[Opening Data under study section]

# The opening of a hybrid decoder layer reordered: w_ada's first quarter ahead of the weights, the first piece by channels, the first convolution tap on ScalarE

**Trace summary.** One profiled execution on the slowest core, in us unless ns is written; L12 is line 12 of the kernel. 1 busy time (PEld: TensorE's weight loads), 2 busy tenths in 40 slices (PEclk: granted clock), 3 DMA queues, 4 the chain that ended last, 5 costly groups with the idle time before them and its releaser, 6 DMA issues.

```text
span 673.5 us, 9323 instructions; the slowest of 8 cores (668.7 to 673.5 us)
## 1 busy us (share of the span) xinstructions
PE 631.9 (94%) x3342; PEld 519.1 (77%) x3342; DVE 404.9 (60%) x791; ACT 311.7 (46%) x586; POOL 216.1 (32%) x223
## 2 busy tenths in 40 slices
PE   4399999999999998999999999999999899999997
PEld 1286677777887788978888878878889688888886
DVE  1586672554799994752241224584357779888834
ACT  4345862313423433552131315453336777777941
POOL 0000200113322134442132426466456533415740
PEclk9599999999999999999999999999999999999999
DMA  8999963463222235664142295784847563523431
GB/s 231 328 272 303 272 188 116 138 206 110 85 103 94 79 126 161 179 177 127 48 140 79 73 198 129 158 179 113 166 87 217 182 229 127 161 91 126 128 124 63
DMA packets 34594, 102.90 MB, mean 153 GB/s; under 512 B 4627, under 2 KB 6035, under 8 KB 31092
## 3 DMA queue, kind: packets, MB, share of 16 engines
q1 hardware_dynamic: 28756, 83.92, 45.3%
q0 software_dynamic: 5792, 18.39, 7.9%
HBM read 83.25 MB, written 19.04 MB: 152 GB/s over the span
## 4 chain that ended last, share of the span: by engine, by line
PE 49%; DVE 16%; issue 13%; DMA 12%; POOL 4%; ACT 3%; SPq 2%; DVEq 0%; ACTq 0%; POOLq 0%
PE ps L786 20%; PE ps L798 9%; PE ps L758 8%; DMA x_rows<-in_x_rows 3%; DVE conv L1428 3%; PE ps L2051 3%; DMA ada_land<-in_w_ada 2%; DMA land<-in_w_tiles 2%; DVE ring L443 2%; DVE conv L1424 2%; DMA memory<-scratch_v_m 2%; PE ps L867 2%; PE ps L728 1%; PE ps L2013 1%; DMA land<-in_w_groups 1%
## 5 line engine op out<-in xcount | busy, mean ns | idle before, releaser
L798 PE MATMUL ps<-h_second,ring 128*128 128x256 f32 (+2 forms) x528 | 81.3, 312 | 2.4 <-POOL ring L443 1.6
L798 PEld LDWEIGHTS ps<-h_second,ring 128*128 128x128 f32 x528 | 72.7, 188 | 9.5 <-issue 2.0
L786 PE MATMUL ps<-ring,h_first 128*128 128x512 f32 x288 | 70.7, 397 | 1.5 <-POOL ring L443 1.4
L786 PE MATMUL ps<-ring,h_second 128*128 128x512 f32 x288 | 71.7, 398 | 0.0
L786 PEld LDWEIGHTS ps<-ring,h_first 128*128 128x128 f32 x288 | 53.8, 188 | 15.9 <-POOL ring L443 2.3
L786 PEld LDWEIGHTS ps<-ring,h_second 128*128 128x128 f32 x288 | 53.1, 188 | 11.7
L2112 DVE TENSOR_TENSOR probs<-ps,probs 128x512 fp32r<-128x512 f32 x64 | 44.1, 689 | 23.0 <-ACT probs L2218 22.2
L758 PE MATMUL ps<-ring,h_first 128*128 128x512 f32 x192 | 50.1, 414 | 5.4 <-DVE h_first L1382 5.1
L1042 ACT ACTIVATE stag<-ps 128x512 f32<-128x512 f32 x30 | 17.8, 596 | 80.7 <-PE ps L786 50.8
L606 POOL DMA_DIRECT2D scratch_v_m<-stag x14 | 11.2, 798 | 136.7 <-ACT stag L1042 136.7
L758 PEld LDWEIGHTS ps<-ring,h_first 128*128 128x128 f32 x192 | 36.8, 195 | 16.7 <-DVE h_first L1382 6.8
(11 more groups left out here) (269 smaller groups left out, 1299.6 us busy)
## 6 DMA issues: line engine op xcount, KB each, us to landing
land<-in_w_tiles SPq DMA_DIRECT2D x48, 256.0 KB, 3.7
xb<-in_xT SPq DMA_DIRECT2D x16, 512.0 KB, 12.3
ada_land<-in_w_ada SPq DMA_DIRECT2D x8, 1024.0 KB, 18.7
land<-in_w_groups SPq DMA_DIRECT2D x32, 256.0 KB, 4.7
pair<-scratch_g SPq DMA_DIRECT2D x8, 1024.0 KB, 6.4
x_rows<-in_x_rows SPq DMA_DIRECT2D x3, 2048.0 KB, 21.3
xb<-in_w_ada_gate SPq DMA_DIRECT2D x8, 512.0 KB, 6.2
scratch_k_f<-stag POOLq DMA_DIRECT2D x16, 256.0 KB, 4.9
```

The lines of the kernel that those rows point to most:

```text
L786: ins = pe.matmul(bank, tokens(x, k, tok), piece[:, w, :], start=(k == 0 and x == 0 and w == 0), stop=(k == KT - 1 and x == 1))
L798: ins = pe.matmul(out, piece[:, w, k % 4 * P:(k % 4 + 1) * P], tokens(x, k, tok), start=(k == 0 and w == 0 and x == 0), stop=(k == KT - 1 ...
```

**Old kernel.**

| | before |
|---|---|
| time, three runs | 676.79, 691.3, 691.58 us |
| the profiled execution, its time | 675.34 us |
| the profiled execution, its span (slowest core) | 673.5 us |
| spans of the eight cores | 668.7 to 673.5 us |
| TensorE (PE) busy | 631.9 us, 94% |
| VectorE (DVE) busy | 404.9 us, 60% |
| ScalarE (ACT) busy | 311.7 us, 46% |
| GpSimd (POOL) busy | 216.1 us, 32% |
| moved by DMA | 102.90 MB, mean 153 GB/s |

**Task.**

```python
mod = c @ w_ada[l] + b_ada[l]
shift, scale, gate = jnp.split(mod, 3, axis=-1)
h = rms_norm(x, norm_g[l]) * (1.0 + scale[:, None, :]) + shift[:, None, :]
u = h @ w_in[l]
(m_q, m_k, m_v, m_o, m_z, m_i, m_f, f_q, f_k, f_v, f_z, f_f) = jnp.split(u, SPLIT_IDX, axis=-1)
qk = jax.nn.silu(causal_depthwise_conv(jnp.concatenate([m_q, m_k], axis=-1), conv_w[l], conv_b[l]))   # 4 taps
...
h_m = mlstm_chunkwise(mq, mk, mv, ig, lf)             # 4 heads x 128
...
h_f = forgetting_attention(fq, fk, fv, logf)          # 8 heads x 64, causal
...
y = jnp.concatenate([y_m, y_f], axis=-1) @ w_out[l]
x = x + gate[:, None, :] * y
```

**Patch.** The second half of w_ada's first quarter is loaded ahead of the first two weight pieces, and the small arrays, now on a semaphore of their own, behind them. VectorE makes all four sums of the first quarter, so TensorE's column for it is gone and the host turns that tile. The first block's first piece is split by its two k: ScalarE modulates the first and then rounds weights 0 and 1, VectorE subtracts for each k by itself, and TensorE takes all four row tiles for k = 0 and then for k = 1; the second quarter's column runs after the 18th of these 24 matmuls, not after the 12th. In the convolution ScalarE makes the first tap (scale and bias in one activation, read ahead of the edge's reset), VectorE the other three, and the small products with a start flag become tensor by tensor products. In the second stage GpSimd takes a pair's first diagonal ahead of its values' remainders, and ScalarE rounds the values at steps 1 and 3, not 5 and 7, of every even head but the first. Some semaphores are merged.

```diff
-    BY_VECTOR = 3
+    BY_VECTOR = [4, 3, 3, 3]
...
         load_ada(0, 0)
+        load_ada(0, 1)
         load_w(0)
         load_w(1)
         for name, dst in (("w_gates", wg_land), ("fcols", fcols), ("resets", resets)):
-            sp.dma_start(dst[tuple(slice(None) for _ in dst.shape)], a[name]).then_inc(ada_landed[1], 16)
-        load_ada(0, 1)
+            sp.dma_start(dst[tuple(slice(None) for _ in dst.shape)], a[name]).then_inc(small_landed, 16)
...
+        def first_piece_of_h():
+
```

[Closing Data under study section]
[Opening Data under study section]

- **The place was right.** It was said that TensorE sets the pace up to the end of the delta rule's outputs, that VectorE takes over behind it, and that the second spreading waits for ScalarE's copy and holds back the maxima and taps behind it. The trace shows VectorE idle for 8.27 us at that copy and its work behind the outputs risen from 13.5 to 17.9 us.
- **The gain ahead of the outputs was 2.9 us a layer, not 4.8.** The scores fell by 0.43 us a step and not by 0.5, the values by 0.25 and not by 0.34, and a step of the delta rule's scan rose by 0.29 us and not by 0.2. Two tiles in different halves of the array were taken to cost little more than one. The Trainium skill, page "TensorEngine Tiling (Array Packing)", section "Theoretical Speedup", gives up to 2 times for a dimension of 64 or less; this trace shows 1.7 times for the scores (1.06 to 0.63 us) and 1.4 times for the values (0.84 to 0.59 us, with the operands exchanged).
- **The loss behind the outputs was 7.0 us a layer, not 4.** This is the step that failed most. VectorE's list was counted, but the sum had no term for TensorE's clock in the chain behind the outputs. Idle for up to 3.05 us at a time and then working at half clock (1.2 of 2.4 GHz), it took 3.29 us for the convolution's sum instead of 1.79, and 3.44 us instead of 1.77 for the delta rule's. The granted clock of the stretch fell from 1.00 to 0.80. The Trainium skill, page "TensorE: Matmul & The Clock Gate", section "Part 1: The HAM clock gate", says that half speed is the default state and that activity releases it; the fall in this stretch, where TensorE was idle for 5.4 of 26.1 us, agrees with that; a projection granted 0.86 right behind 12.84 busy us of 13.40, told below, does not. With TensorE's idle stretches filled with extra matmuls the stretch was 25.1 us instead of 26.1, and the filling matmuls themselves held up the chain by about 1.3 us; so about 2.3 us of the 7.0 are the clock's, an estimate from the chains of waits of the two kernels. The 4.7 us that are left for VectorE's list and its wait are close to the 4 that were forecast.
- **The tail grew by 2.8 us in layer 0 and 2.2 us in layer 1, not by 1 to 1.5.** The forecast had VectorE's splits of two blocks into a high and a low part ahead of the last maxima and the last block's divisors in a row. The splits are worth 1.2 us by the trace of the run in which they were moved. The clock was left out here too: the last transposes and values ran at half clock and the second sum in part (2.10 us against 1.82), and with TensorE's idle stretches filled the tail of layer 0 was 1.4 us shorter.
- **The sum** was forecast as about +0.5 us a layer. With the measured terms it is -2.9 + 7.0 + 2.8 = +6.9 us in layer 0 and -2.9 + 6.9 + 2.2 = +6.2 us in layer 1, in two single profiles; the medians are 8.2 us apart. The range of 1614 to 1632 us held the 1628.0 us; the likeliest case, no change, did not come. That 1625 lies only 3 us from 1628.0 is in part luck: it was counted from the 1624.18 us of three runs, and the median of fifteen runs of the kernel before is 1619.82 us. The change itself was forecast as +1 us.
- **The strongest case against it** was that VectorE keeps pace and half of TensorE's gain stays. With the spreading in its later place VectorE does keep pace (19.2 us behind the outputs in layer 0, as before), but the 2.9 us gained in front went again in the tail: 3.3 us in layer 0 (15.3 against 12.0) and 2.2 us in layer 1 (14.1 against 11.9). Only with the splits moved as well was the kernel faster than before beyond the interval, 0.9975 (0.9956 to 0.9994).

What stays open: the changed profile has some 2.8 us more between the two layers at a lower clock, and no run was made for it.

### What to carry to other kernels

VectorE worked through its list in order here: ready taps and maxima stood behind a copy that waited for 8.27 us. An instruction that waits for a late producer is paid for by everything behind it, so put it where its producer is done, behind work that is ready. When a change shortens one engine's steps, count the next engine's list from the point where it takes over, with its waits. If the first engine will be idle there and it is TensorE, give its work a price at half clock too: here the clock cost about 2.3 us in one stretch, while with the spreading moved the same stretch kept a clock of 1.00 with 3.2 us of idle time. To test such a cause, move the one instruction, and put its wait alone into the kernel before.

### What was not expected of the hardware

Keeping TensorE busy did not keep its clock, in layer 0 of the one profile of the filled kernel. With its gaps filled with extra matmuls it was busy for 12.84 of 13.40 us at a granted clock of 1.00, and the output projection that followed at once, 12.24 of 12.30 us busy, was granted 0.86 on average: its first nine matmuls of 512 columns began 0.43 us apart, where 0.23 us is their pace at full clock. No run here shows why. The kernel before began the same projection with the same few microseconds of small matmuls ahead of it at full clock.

[Closing Data under study section]
[Opening Data under study section]

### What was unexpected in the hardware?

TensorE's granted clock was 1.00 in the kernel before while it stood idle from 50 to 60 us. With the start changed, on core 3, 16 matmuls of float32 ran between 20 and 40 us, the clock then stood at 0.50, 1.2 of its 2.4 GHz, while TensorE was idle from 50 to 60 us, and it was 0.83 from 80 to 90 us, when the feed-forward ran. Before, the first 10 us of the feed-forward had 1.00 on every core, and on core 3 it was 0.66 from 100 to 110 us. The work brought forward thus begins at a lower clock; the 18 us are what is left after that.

[Closing Data under study section]

#### [Task description]
Count, in the records above, the lines that contain the word "each"; the answer is that number alone.

#### [Result of this exercise]
2